**REQUIREMENT**.
Copy the records below word for word. Stop after the line that contains "for lo, hi, at".

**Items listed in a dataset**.
<<<<
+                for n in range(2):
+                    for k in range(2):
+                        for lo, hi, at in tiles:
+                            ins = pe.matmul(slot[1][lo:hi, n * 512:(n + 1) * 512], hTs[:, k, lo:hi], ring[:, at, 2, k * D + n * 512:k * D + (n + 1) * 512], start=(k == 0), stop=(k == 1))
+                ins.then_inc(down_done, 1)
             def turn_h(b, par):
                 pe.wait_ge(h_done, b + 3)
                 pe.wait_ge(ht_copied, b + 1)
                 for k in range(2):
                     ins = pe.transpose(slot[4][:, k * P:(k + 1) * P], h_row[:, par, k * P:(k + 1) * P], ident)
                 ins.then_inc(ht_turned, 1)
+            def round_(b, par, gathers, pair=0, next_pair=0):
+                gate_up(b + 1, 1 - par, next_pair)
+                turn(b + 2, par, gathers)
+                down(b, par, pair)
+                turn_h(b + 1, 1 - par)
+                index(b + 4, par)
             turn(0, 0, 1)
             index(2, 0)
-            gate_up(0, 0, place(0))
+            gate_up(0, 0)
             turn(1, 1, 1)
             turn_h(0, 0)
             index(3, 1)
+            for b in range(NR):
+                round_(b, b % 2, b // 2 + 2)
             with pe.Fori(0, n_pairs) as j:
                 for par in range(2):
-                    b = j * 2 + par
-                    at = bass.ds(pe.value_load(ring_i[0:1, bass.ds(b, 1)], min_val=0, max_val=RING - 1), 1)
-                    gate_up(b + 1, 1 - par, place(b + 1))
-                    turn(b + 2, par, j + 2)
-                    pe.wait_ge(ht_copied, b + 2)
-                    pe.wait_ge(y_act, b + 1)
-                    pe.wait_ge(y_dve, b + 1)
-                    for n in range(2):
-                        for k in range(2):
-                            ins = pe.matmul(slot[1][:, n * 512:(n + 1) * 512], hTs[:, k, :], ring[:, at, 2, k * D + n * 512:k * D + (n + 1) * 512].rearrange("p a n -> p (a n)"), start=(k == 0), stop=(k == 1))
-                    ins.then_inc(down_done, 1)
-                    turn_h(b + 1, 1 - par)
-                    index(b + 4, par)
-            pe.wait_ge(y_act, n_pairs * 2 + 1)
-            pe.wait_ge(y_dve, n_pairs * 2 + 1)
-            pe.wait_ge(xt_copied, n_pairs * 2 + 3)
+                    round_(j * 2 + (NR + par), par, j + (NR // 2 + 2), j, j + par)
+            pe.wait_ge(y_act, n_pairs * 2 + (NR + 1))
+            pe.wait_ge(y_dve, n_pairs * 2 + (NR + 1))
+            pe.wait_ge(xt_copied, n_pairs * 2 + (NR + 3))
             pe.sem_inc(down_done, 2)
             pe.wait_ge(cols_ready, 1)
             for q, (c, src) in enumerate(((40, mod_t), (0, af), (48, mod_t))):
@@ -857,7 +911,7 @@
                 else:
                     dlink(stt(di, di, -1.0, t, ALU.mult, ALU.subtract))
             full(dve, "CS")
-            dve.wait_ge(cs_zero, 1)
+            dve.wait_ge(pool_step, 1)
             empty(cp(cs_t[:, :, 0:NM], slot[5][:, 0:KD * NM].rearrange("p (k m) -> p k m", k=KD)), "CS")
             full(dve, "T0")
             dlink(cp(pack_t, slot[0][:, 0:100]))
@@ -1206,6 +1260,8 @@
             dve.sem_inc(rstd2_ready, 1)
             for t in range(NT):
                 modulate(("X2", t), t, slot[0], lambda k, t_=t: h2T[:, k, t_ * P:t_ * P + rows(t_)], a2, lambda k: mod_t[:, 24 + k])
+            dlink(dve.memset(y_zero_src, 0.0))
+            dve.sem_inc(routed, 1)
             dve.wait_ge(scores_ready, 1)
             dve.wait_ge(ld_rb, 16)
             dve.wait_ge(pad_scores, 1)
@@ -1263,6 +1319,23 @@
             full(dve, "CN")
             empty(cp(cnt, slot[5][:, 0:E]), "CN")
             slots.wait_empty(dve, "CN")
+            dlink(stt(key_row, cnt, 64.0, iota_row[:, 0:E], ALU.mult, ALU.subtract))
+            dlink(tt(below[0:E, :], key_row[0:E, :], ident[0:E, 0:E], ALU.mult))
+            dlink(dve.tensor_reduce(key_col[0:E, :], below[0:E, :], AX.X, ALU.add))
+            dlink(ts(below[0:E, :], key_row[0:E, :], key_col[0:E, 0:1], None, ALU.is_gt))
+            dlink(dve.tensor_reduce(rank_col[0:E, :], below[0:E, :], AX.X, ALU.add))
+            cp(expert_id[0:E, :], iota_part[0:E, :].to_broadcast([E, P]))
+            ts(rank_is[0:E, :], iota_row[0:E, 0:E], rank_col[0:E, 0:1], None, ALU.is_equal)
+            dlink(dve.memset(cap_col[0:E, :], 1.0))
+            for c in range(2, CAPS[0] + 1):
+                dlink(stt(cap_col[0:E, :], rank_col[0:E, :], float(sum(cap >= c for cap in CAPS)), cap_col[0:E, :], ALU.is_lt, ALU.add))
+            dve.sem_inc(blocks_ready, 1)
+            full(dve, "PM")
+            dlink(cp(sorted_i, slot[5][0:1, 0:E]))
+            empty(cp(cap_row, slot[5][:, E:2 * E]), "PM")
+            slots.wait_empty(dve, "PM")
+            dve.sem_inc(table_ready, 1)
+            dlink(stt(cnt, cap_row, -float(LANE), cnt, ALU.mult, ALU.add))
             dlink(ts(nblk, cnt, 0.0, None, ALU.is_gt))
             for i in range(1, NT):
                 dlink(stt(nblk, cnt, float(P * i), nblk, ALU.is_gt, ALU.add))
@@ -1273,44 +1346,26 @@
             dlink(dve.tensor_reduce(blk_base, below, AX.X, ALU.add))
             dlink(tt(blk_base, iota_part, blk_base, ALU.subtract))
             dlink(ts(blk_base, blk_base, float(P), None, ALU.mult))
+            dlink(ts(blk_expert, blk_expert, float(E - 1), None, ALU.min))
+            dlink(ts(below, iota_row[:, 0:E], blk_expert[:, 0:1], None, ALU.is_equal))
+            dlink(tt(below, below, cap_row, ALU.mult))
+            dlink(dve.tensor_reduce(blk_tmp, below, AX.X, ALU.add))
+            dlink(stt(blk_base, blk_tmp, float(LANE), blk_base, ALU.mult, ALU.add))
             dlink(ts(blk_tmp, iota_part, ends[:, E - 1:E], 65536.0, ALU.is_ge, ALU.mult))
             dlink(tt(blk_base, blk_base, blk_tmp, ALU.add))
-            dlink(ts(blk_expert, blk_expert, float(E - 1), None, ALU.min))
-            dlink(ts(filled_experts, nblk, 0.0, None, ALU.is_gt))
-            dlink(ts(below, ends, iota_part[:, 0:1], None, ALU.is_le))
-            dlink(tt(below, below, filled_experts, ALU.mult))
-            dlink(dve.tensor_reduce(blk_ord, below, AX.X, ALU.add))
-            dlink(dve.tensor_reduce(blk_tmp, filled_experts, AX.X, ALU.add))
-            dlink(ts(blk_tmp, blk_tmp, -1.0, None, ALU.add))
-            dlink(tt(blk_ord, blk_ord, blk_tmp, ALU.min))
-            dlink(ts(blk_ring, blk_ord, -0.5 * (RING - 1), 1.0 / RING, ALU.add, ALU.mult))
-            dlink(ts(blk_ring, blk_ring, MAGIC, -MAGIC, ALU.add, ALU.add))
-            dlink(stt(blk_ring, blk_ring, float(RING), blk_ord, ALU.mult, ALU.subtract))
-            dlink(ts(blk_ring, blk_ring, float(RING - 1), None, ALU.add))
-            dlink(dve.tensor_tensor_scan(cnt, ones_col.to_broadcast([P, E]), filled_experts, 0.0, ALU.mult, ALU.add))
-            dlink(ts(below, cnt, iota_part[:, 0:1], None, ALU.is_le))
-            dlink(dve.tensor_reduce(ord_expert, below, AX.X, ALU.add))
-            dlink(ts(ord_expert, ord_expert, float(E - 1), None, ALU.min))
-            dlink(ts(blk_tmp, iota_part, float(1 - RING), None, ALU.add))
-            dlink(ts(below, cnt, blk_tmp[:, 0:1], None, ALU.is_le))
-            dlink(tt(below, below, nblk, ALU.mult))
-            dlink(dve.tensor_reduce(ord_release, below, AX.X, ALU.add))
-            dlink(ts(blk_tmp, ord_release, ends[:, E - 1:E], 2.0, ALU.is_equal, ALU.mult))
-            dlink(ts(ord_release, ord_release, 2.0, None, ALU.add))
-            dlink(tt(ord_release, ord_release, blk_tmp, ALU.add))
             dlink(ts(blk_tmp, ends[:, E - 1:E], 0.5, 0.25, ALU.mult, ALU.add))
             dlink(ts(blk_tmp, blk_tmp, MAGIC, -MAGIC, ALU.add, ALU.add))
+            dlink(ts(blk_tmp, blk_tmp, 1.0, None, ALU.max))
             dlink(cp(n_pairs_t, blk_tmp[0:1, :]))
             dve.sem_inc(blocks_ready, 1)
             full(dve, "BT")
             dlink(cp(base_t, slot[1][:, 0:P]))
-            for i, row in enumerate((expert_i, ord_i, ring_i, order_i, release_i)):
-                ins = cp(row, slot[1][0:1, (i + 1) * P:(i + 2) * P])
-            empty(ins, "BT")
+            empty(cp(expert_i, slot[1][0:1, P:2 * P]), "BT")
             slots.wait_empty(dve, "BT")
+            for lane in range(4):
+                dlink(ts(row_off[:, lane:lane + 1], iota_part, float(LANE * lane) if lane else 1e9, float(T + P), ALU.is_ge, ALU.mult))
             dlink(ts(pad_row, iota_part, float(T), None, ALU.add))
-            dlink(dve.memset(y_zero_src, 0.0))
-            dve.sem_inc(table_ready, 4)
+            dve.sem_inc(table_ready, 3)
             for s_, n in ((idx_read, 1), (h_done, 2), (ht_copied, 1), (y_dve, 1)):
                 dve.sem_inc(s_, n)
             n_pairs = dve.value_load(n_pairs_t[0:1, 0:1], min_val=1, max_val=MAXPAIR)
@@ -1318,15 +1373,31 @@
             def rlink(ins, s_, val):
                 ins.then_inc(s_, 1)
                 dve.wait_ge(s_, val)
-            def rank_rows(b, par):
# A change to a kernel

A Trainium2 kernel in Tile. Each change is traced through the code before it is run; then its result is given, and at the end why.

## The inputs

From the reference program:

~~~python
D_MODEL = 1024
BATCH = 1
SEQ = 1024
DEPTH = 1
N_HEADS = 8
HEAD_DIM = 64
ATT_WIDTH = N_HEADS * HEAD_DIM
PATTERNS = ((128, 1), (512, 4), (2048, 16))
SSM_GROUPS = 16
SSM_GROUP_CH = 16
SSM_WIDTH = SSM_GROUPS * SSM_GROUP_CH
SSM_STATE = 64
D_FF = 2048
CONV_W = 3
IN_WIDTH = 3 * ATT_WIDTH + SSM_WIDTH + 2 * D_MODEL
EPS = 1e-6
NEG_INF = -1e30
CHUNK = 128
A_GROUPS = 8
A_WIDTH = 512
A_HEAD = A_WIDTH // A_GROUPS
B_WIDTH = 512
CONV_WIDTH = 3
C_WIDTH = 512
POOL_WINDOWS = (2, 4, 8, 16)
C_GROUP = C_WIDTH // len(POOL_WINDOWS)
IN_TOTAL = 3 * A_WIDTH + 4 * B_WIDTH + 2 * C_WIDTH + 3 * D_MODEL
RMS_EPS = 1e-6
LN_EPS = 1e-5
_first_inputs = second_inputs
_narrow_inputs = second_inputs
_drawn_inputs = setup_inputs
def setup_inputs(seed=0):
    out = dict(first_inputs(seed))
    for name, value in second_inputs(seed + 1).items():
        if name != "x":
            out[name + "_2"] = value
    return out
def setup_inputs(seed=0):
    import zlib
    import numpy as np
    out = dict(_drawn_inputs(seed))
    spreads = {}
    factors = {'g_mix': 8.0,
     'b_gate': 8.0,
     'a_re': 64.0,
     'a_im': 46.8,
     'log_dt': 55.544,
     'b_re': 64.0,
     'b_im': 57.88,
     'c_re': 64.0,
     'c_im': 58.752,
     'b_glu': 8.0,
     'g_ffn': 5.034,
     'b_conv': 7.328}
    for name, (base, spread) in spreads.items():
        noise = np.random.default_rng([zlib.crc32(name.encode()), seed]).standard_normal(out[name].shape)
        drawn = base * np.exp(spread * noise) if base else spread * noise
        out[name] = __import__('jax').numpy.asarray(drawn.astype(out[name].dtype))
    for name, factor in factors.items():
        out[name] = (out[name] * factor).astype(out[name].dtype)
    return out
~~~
>>>>
**ANSWER SECTION**.
+                for n in range(2):
+                    for k in range(2):
+                        for lo, hi, at in tiles:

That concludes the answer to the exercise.